| Recorded information |

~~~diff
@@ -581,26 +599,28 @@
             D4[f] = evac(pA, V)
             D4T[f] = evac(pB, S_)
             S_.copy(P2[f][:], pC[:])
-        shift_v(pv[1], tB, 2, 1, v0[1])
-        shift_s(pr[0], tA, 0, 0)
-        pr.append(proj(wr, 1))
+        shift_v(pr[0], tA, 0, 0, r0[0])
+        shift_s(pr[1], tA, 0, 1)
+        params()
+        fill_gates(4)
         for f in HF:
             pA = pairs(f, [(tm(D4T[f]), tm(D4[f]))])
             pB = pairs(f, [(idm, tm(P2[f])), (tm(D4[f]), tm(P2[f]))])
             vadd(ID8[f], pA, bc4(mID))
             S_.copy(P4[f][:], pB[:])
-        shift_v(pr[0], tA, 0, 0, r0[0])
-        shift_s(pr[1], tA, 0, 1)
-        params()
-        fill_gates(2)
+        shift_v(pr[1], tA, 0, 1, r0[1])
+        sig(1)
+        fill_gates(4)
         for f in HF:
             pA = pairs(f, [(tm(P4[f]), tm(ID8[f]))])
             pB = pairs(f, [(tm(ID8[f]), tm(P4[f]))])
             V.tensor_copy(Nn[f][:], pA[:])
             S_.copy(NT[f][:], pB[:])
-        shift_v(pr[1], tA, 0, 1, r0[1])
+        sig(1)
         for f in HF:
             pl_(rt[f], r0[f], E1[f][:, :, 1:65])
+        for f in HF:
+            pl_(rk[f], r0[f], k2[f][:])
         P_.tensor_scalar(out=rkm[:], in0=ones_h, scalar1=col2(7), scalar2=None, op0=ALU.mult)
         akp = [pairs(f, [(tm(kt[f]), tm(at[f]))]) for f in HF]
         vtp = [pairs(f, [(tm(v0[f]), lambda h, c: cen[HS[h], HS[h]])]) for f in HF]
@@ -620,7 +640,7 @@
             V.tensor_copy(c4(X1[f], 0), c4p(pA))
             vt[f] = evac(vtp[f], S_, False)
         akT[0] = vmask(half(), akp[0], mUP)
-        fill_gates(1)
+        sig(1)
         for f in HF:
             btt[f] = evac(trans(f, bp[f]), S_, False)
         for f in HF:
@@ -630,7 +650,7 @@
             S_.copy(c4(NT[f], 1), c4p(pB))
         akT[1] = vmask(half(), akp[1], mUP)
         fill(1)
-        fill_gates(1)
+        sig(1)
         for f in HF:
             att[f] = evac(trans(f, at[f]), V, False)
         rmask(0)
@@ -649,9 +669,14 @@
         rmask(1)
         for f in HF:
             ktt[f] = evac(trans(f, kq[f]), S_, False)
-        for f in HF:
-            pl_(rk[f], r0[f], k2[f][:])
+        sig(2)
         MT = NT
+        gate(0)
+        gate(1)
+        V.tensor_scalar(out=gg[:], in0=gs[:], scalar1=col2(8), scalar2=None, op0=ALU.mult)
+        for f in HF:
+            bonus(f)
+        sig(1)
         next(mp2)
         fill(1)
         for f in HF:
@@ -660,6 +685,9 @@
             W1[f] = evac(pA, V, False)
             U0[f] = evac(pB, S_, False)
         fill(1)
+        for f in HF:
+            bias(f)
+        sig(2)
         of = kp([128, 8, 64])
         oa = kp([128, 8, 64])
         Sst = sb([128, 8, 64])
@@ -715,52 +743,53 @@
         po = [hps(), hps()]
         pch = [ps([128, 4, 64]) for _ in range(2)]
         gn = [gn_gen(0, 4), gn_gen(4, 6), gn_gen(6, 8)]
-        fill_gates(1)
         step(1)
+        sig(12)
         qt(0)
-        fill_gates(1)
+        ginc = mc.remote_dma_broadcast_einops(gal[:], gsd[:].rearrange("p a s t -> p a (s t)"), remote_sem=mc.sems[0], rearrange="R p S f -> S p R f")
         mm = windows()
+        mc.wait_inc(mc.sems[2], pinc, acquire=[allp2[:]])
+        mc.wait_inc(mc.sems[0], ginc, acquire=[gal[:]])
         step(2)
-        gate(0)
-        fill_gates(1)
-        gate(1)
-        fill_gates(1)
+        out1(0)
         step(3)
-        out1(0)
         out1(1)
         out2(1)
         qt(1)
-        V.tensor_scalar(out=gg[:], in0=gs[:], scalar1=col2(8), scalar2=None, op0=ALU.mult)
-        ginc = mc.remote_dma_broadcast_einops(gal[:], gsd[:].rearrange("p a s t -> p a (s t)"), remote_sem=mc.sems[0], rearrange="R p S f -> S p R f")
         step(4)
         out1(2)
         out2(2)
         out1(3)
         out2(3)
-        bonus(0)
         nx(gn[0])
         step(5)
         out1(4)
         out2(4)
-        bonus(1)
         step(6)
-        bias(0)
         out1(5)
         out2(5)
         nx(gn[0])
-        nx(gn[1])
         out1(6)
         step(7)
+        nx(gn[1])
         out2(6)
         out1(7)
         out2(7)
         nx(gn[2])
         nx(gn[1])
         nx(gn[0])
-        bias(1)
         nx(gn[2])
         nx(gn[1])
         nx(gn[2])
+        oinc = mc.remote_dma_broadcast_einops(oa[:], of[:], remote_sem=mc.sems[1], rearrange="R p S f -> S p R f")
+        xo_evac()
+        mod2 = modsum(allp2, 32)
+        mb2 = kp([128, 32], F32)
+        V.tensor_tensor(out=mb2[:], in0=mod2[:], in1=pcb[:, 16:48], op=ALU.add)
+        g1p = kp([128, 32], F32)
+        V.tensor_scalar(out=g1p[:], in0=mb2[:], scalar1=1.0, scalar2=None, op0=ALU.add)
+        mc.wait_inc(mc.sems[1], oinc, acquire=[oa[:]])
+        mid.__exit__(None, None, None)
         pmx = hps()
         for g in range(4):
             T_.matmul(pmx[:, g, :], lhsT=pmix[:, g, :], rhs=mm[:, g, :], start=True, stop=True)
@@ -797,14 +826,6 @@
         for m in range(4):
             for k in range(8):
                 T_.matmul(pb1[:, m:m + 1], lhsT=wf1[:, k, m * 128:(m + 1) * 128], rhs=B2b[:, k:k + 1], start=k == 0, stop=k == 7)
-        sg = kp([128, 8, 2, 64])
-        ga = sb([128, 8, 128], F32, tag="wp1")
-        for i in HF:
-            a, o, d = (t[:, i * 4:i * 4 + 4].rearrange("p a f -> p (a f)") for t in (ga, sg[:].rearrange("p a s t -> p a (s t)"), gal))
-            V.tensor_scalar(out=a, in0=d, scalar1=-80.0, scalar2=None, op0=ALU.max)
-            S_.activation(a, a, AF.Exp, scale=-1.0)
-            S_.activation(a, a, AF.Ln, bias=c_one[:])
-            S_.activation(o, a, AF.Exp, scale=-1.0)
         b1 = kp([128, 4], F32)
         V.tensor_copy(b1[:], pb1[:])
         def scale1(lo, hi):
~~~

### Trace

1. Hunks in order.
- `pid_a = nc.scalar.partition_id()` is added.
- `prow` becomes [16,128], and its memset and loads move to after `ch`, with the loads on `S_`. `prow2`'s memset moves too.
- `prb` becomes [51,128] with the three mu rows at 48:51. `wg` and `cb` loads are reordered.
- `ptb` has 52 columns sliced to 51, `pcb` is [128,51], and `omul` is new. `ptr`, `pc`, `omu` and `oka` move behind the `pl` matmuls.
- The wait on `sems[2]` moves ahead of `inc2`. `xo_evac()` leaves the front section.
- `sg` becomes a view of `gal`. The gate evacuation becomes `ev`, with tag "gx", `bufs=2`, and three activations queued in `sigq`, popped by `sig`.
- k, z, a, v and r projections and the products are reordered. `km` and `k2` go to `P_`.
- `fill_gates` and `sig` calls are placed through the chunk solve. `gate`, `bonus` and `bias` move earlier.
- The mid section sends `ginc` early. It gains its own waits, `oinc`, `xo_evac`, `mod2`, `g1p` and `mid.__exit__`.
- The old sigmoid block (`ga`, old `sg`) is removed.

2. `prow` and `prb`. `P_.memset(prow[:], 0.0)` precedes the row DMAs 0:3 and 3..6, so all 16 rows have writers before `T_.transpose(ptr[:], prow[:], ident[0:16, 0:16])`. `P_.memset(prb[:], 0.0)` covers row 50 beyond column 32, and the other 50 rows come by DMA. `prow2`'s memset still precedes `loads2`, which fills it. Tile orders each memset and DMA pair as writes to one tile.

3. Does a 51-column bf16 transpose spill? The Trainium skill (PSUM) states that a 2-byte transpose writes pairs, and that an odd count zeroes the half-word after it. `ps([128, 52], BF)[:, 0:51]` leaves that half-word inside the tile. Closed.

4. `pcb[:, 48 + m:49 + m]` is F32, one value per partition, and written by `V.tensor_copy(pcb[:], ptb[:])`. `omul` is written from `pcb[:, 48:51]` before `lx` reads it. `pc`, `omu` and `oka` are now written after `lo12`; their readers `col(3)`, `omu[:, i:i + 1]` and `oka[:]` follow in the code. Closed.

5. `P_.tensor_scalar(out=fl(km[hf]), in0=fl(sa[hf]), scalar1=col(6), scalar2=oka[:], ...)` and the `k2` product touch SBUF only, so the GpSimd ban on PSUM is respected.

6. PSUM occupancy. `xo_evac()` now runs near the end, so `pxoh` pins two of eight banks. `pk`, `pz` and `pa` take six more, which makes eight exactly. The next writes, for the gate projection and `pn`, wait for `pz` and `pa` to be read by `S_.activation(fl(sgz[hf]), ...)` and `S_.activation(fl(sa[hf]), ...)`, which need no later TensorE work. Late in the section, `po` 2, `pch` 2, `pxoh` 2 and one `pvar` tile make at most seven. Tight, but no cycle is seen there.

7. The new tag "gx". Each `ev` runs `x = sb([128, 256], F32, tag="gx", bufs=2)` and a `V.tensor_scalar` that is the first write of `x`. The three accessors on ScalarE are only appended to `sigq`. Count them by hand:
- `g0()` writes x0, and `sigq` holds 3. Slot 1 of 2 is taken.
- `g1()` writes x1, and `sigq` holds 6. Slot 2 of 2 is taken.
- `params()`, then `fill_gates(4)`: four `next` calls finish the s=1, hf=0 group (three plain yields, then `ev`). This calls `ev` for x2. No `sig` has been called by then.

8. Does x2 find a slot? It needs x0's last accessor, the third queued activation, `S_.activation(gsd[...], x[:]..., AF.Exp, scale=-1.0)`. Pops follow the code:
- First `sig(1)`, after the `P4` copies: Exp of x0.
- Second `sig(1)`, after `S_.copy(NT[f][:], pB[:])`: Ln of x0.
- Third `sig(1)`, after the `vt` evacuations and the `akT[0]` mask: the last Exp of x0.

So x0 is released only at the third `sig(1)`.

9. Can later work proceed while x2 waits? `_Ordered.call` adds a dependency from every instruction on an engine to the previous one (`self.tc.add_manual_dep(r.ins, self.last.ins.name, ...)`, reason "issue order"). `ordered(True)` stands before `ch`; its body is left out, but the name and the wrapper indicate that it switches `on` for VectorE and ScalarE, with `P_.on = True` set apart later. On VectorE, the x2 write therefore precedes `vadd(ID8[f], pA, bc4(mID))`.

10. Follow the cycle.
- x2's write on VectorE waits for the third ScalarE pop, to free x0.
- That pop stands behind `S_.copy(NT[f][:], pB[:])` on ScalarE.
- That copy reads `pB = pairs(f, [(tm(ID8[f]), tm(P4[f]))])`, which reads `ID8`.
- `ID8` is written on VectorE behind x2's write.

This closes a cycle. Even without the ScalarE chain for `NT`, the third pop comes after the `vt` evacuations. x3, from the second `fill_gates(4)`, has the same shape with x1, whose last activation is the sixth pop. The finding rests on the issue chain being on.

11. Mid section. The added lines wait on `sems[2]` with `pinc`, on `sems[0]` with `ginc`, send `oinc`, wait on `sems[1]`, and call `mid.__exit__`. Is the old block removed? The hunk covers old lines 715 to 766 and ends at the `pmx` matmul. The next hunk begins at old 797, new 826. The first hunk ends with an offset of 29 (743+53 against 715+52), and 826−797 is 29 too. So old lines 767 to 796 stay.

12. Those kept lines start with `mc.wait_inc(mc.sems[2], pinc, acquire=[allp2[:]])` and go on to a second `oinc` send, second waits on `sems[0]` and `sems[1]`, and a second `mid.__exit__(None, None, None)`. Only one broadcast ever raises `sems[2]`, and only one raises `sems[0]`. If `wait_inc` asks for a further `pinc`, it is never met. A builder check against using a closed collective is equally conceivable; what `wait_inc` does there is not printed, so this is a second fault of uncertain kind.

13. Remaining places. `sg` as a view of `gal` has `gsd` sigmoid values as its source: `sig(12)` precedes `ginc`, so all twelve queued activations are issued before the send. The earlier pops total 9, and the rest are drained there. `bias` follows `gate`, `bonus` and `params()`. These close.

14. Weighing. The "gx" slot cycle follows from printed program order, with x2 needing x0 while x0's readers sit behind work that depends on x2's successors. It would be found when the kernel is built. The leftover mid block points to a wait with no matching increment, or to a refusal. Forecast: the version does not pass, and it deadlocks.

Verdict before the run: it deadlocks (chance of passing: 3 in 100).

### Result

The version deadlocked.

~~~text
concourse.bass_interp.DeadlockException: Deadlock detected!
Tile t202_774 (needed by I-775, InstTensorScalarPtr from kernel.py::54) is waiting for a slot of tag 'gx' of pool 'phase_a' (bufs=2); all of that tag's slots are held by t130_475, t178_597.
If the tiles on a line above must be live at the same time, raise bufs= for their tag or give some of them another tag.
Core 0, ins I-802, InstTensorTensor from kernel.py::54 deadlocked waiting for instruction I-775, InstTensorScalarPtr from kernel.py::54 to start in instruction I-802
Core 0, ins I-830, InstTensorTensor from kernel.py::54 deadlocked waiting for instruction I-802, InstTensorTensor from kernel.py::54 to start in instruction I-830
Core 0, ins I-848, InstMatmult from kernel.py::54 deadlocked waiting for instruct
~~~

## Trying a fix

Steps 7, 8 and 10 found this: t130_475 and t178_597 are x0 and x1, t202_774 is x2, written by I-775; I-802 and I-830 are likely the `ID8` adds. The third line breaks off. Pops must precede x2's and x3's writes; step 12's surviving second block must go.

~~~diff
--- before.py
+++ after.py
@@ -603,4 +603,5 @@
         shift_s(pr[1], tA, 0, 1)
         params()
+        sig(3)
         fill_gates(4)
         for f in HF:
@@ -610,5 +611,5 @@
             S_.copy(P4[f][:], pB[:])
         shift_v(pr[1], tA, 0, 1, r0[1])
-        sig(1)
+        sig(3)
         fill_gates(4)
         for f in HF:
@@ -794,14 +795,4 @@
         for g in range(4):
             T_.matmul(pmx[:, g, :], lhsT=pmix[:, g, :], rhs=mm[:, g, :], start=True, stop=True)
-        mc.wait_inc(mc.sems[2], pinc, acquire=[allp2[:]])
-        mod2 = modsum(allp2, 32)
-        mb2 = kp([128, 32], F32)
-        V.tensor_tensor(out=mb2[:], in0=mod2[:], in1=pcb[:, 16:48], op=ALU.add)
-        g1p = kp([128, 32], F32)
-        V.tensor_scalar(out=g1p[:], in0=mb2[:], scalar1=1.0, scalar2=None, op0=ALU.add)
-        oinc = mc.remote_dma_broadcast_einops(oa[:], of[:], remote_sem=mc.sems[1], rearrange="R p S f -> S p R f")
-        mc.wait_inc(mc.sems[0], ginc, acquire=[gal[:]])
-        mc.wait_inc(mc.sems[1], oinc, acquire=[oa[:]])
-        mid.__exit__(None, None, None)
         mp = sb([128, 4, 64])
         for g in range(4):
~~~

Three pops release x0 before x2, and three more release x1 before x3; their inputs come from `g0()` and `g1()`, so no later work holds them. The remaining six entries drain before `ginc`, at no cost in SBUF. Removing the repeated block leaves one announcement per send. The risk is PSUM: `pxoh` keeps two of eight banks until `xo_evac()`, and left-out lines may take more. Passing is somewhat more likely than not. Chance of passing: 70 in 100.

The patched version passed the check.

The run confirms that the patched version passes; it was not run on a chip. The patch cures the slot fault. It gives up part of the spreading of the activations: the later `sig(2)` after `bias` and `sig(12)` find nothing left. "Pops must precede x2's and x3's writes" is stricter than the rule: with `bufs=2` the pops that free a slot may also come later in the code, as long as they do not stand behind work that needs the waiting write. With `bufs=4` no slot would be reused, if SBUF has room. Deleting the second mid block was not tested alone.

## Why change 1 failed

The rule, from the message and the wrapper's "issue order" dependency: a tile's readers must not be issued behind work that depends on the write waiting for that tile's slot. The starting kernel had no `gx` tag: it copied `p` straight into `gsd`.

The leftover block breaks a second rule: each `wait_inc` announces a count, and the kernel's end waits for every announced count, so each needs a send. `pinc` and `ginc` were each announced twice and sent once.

| Work task |
Filter the listing above by the word "memset"; copy each line that passes.

| Task answer |
- `prow` becomes [16,128], and its memset and loads move to after `ch`, with the loads on `S_`. `prow2`'s memset moves too.
2. `prow` and `prb`. `P_.memset(prow[:], 0.0)` precedes the row DMAs 0:3 and 3..6, so all 16 rows have writers before `T_.transpose(ptr[:], prow[:], ident[0:16, 0:16])`. `P_.memset(prb[:], 0.0)` covers row 50 beyond column 32, and the other 50 rows come by DMA. `prow2`'s memset still precedes `loads2`, which fills it. Tile orders each memset and DMA pair as writes to one tile.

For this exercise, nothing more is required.